[Requirement] If a line contains "from jax import lax", it is the last one to write out; begin with the first line of the records and copy each exactly.
START Data supplied
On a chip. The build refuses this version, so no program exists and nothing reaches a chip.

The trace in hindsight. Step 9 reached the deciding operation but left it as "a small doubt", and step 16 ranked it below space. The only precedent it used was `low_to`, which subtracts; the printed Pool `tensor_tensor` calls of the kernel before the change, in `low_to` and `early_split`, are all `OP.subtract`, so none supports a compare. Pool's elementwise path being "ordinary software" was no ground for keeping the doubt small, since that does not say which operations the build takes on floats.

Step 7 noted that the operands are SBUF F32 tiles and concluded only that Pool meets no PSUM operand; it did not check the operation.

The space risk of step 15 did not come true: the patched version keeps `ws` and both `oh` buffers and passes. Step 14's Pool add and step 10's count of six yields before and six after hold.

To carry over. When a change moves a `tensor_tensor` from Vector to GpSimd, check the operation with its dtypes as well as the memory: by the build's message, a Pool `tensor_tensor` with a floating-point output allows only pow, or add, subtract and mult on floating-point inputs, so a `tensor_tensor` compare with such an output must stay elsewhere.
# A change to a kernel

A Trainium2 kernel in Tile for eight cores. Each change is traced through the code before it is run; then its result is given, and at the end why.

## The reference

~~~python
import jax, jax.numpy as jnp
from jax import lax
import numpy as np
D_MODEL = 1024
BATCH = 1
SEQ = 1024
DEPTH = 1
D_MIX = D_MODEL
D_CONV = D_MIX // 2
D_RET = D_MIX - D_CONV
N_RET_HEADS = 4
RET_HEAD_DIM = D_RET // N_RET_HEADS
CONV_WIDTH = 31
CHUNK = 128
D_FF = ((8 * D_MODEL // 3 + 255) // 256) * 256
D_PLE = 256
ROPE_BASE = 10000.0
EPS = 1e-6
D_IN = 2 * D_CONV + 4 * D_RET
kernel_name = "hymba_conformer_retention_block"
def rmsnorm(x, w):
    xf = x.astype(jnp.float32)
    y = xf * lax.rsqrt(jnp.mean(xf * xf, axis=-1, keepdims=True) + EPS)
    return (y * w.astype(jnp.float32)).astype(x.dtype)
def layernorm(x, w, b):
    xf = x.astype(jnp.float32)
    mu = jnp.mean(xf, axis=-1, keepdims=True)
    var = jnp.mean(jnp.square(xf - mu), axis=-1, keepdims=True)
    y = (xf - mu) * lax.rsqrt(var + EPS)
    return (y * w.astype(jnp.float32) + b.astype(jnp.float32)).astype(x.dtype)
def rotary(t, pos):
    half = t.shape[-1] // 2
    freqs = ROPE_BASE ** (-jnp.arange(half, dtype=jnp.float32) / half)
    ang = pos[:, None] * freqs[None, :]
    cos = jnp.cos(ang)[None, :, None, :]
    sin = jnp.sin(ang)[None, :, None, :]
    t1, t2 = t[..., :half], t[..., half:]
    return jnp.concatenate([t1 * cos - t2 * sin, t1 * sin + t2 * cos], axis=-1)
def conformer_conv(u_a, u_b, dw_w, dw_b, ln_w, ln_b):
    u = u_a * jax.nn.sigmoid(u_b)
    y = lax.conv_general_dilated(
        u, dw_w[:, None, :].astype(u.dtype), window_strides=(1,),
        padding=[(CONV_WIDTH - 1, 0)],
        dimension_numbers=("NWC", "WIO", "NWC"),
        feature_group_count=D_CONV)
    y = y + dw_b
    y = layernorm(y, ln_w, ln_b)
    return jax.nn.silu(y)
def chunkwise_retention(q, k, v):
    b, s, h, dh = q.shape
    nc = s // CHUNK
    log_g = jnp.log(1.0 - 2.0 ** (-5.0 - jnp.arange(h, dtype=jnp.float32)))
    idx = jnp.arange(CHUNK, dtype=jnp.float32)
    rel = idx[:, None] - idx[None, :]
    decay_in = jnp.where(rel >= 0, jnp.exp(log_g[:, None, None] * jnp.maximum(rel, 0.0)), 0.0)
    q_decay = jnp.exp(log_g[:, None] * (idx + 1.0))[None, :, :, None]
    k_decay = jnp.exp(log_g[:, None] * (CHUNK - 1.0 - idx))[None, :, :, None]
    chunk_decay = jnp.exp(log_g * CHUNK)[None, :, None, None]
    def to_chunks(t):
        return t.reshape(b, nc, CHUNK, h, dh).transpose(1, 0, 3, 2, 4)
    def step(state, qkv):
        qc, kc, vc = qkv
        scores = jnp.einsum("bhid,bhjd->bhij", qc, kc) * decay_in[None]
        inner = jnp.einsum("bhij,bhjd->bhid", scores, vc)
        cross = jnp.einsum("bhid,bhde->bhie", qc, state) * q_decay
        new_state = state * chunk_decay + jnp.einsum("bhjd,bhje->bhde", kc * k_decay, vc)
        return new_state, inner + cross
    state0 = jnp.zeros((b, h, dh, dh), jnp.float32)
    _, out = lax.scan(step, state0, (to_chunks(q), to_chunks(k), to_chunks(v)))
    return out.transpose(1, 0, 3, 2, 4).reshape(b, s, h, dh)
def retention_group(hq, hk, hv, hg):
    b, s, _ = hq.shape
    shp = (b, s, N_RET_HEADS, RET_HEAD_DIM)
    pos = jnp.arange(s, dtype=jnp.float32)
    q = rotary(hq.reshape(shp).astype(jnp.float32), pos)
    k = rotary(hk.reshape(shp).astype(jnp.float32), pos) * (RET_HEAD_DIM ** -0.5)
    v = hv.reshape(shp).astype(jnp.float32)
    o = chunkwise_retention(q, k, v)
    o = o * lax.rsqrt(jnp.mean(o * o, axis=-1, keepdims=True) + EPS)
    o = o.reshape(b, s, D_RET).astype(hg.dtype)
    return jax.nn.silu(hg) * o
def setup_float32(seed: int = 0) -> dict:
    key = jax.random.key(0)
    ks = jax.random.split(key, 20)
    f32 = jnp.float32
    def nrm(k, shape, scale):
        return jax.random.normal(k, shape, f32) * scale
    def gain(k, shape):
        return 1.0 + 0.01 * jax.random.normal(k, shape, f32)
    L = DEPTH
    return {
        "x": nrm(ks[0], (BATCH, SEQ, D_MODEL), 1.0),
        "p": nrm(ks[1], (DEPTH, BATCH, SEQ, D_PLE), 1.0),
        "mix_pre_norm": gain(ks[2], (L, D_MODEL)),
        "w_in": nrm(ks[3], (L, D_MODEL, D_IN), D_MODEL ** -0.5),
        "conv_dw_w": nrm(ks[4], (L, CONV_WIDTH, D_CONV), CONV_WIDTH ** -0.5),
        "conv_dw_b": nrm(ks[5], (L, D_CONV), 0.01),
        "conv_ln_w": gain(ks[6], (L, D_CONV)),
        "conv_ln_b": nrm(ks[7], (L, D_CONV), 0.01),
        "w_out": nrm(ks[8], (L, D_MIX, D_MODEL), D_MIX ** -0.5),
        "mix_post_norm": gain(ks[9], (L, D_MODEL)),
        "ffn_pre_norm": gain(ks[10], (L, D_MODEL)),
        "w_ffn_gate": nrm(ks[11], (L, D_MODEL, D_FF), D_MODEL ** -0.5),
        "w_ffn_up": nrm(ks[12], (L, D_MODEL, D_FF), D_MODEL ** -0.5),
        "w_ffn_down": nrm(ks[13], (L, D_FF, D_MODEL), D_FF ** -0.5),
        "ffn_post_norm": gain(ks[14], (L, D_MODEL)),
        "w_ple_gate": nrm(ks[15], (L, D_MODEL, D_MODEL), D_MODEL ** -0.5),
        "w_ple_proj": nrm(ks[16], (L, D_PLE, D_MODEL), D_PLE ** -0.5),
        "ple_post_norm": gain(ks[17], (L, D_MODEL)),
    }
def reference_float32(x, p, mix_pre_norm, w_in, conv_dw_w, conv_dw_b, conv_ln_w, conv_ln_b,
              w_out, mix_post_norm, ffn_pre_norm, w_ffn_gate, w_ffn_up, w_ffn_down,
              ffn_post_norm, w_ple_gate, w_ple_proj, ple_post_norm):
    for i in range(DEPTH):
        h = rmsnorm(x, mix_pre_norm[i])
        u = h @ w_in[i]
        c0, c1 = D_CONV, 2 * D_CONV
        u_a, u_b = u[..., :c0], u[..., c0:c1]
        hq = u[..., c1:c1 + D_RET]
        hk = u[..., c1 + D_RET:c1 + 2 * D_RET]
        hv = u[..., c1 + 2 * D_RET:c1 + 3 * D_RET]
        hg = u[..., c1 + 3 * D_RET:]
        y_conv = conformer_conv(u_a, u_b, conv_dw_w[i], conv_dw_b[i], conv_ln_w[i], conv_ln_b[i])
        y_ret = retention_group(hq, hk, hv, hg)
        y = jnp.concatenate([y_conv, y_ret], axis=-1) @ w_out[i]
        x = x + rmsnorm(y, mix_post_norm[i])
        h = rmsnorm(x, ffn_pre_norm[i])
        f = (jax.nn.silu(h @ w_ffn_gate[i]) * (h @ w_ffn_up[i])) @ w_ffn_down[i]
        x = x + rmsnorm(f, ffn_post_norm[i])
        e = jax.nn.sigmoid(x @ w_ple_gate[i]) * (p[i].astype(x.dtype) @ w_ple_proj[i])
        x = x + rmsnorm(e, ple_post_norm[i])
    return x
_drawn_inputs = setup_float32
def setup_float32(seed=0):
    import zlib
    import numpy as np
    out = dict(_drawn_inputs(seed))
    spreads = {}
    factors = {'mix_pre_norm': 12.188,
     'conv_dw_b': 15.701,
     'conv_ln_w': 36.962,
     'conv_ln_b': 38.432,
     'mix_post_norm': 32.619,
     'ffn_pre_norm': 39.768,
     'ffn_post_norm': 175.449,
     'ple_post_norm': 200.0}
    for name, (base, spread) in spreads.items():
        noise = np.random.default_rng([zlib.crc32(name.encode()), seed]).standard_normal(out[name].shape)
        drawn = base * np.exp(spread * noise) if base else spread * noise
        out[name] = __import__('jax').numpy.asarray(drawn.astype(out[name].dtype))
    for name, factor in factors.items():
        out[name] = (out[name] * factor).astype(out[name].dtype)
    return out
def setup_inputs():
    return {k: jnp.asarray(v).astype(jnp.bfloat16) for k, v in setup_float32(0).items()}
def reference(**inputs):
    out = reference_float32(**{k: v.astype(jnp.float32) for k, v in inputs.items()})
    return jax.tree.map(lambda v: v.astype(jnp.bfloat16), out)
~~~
END Data supplied
[Final answer]
On a chip. The build refuses this version, so no program exists and nothing reaches a chip.

The trace in hindsight. Step 9 reached the deciding operation but left it as "a small doubt", and step 16 ranked it below space. The only precedent it used was `low_to`, which subtracts; the printed Pool `tensor_tensor` calls of the kernel before the change, in `low_to` and `early_split`, are all `OP.subtract`, so none supports a compare. Pool's elementwise path being "ordinary software" was no ground for keeping the doubt small, since that does not say which operations the build takes on floats.

Step 7 noted that the operands are SBUF F32 tiles and concluded only that Pool meets no PSUM operand; it did not check the operation.

The space risk of step 15 did not come true: the patched version keeps `ws` and both `oh` buffers and passes. Step 14's Pool add and step 10's count of six yields before and six after hold.

To carry over. When a change moves a `tensor_tensor` from Vector to GpSimd, check the operation with its dtypes as well as the memory: by the build's message, a Pool `tensor_tensor` with a floating-point output allows only pow, or add, subtract and mult on floating-point inputs, so a `tensor_tensor` compare with such an output must stay elsewhere.
# A change to a kernel

A Trainium2 kernel in Tile for eight cores. Each change is traced through the code before it is run; then its result is given, and at the end why.

## The reference

~~~python
import jax, jax.numpy as jnp
from jax import lax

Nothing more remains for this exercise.